* _Problem requirements_: Every line in the records below between the one holding "s.pe.need(ev_t[i - 2]" and the one holding "i else None)", inclusive, is to be set down exactly; all other lines are to be left out.

Dataset records
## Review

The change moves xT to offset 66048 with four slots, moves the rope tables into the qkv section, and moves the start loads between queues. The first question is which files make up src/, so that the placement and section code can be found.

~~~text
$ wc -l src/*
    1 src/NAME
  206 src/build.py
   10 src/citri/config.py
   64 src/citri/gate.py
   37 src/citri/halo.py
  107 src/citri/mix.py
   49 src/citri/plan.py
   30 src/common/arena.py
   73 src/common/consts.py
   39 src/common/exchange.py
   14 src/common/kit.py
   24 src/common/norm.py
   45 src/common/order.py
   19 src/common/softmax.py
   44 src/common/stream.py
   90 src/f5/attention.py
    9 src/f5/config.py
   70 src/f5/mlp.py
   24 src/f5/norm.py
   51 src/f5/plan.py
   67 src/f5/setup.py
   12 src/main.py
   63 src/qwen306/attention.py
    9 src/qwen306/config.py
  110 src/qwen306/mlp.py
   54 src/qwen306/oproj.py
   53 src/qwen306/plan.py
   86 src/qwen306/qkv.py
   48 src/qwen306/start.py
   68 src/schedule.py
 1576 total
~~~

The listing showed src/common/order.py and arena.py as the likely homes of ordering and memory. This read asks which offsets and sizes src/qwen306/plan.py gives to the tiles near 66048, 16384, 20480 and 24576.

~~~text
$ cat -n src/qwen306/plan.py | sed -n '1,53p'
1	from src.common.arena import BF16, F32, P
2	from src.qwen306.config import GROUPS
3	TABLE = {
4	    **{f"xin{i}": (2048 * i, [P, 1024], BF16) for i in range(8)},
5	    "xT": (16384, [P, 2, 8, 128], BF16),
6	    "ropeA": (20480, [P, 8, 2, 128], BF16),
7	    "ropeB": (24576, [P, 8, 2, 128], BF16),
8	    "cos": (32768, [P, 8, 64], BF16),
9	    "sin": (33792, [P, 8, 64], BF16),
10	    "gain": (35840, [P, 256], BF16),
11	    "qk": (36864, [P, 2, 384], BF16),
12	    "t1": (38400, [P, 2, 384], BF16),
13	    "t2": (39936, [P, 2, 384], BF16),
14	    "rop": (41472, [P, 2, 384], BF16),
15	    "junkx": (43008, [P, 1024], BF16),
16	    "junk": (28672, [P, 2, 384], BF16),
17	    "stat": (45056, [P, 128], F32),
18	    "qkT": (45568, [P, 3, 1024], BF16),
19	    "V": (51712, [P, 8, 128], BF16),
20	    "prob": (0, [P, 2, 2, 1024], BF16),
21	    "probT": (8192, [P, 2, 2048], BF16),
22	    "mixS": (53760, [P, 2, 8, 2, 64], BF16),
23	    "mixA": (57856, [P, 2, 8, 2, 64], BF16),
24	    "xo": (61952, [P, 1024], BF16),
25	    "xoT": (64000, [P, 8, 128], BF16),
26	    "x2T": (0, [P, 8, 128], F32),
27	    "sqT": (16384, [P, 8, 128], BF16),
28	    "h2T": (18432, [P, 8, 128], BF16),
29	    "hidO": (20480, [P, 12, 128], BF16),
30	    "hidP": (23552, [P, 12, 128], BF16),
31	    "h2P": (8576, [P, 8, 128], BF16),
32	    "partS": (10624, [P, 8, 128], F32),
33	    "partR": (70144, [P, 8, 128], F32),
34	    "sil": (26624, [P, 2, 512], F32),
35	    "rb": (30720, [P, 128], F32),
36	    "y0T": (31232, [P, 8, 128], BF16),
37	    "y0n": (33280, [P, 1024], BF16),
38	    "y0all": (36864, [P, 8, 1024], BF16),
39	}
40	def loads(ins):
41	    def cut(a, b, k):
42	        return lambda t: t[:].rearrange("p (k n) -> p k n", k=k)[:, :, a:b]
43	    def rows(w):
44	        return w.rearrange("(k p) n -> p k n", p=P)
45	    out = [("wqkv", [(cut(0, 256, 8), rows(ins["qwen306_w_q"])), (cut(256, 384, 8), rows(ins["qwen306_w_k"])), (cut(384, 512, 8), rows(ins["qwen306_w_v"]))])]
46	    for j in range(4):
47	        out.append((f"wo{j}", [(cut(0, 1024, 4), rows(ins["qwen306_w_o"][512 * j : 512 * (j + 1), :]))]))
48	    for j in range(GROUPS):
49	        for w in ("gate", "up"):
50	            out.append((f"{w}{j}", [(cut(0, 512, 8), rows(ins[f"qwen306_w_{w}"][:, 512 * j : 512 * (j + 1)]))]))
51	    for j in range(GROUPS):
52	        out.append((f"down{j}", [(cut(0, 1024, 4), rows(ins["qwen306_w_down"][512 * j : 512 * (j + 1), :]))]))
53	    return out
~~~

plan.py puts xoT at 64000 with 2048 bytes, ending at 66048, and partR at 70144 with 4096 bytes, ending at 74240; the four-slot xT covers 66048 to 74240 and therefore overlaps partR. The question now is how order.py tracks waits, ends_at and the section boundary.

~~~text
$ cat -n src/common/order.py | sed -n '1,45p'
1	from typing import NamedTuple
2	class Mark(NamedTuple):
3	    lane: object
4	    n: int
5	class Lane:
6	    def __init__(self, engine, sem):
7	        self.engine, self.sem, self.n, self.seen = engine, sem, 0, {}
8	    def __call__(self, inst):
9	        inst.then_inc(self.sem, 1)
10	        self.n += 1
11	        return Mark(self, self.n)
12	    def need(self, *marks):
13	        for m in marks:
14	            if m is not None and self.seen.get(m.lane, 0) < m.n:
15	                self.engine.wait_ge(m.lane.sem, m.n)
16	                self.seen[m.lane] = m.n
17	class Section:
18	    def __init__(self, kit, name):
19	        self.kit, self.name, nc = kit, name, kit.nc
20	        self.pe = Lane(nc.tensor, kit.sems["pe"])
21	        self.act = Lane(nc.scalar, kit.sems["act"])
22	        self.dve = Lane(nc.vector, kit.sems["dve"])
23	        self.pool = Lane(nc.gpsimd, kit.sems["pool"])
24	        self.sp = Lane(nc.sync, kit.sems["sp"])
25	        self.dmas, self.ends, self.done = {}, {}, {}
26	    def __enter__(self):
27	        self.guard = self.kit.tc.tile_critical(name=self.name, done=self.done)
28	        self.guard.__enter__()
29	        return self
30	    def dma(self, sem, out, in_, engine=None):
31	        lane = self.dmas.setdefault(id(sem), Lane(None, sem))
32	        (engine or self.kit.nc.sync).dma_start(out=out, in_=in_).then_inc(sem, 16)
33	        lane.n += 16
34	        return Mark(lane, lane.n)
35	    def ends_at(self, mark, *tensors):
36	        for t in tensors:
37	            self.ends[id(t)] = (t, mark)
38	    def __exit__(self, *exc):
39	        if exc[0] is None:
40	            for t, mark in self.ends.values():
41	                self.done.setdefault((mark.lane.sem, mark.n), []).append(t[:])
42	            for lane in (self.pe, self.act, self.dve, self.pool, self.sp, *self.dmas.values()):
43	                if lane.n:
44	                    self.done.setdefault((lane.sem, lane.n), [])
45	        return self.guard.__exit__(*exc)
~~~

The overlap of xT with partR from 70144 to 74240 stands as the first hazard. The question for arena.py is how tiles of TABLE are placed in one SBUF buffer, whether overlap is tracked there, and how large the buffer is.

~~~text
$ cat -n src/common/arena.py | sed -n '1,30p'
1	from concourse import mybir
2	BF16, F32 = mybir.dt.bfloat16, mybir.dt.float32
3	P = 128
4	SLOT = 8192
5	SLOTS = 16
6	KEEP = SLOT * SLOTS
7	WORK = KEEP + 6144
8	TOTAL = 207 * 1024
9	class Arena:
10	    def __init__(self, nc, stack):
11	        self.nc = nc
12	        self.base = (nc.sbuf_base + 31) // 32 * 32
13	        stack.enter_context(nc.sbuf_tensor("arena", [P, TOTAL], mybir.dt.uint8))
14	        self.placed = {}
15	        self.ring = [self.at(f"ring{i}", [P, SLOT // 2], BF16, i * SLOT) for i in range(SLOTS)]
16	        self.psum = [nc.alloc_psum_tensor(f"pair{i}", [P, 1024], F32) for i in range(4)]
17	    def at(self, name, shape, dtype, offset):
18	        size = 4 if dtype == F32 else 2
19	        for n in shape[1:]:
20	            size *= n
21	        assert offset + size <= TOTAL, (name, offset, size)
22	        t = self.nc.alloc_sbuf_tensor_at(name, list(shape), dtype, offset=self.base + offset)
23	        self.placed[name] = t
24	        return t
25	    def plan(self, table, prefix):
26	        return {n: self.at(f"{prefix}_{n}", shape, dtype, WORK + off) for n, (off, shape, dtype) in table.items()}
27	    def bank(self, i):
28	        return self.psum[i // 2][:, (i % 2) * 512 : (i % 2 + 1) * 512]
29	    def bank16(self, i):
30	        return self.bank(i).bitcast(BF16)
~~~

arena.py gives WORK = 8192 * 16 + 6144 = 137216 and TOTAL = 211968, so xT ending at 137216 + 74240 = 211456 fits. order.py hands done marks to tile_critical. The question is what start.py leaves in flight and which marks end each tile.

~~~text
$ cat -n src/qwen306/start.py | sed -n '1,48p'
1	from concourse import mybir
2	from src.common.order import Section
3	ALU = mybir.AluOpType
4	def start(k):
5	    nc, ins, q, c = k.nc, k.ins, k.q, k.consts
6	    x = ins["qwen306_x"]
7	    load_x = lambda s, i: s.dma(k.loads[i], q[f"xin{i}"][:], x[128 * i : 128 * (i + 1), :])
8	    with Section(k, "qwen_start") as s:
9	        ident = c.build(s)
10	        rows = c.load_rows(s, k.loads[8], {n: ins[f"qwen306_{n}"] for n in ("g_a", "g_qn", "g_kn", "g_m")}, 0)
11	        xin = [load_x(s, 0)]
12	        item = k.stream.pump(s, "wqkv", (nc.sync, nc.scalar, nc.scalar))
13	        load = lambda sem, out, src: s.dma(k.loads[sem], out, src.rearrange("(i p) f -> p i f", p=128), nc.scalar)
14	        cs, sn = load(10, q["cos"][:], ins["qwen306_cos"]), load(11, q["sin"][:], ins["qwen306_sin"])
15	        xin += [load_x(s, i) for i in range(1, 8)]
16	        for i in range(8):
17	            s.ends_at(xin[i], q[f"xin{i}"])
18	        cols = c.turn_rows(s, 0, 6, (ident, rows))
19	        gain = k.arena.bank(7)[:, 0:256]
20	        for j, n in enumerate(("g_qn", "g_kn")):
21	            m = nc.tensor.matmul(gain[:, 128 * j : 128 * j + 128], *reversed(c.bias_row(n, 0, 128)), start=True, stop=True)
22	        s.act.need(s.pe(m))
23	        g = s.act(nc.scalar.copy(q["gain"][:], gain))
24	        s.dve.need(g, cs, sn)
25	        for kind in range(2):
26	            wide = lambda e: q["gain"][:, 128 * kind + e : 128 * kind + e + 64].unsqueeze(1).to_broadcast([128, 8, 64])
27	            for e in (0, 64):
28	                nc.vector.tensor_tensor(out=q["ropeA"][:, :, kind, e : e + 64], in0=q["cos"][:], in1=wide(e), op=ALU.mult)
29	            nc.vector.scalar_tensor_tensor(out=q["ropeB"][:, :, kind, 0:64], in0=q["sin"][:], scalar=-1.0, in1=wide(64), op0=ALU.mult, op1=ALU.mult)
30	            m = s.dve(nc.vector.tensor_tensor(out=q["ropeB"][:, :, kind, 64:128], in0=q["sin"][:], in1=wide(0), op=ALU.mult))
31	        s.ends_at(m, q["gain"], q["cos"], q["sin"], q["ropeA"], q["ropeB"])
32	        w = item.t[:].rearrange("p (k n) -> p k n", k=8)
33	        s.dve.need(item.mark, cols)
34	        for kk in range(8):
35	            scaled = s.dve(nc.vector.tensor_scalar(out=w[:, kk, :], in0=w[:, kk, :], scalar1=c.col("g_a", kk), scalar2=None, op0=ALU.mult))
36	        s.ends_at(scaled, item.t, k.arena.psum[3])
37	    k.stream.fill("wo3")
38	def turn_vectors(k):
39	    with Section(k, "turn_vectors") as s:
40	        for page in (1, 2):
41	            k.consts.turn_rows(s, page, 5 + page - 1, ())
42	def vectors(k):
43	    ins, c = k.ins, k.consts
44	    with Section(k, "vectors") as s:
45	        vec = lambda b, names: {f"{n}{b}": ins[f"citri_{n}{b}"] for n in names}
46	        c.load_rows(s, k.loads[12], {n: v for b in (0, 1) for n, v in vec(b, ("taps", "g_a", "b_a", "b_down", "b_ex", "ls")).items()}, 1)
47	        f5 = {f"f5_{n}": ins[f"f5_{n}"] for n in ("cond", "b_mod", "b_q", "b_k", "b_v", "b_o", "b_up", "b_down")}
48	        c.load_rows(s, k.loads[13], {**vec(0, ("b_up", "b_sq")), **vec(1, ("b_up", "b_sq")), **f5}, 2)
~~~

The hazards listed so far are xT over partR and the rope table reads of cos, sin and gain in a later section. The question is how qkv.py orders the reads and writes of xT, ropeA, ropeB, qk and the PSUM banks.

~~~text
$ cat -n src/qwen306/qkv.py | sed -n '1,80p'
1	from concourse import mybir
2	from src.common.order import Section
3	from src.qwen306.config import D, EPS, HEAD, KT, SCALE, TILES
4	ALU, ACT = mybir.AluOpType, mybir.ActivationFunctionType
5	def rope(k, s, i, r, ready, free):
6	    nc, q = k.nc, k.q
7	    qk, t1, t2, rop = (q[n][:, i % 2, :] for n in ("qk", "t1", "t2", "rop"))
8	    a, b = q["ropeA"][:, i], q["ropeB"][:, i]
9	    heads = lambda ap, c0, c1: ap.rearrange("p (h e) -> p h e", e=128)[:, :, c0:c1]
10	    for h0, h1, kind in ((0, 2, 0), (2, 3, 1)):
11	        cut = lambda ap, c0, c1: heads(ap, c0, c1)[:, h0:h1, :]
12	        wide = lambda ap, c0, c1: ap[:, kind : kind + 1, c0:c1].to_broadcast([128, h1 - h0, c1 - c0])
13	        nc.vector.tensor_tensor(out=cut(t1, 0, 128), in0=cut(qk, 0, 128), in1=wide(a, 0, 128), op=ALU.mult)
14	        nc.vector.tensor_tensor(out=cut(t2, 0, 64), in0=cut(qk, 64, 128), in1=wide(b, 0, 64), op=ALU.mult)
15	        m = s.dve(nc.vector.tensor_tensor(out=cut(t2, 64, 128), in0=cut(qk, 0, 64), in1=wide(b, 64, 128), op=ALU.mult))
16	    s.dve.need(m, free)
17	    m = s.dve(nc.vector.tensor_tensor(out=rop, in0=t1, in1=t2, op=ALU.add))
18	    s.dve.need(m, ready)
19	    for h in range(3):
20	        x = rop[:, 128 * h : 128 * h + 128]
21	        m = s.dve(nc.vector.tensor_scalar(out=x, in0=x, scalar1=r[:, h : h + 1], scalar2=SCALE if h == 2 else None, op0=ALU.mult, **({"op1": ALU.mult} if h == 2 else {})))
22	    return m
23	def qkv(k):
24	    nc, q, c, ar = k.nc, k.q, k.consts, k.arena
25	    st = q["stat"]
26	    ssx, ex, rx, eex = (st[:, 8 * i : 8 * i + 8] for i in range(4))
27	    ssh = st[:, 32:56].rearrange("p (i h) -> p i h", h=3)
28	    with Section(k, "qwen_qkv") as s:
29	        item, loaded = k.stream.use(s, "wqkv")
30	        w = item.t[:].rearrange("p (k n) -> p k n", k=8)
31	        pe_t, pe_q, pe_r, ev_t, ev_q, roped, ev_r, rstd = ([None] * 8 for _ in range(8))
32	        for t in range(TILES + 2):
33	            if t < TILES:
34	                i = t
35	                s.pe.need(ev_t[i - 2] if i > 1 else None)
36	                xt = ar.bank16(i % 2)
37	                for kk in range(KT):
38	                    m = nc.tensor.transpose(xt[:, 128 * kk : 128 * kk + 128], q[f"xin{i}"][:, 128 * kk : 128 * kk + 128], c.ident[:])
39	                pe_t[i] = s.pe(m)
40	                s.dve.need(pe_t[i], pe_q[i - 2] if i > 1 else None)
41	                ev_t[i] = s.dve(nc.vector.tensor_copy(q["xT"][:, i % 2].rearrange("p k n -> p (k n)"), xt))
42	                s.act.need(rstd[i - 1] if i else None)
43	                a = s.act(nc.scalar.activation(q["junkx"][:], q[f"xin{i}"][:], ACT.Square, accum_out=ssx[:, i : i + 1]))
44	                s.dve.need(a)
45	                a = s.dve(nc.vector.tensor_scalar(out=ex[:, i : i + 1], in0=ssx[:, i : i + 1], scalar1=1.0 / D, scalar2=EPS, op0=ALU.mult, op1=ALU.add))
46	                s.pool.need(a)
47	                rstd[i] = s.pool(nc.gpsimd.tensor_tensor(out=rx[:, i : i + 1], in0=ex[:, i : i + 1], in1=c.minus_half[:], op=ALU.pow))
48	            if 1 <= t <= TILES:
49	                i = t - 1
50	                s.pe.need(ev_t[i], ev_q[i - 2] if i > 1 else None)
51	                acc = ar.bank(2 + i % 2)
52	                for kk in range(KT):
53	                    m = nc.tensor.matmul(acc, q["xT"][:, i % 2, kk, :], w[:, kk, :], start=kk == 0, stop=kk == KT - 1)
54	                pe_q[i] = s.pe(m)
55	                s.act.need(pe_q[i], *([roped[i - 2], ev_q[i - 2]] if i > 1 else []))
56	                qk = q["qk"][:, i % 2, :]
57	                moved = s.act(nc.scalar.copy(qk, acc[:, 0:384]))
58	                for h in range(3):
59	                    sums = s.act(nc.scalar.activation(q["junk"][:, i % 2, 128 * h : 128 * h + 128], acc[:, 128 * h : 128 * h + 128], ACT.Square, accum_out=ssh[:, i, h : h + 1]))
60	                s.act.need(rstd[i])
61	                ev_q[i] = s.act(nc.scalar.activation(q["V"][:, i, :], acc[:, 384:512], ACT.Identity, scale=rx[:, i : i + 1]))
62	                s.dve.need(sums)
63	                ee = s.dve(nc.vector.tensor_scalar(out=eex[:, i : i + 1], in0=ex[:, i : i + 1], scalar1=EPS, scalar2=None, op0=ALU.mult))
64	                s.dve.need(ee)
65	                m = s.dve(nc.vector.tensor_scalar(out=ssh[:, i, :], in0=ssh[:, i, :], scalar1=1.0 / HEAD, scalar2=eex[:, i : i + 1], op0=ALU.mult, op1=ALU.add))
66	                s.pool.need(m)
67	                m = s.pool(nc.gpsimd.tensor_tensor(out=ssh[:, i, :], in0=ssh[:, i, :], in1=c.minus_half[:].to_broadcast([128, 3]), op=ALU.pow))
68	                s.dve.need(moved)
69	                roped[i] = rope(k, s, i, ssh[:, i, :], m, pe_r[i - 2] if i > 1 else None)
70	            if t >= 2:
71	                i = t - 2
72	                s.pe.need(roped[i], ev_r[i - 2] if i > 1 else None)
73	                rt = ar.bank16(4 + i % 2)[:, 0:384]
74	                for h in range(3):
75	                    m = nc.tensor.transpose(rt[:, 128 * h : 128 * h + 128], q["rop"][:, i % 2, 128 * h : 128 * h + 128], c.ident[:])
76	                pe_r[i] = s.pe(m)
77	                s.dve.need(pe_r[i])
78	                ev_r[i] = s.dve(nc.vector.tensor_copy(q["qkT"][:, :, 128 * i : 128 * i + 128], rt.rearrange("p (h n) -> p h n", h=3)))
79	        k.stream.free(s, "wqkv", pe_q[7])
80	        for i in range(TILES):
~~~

* _Result_:
35	                s.pe.need(ev_t[i - 2] if i > 1 else None)
36	                xt = ar.bank16(i % 2)
37	                for kk in range(KT):
38	                    m = nc.tensor.transpose(xt[:, 128 * kk : 128 * kk + 128], q[f"xin{i}"][:, 128 * kk : 128 * kk + 128], c.ident[:])
39	                pe_t[i] = s.pe(m)
40	                s.dve.need(pe_t[i], pe_q[i - 2] if i > 1 else None)
41	                ev_t[i] = s.dve(nc.vector.tensor_copy(q["xT"][:, i % 2].rearrange("p k n -> p (k n)"), xt))
42	                s.act.need(rstd[i - 1] if i else None)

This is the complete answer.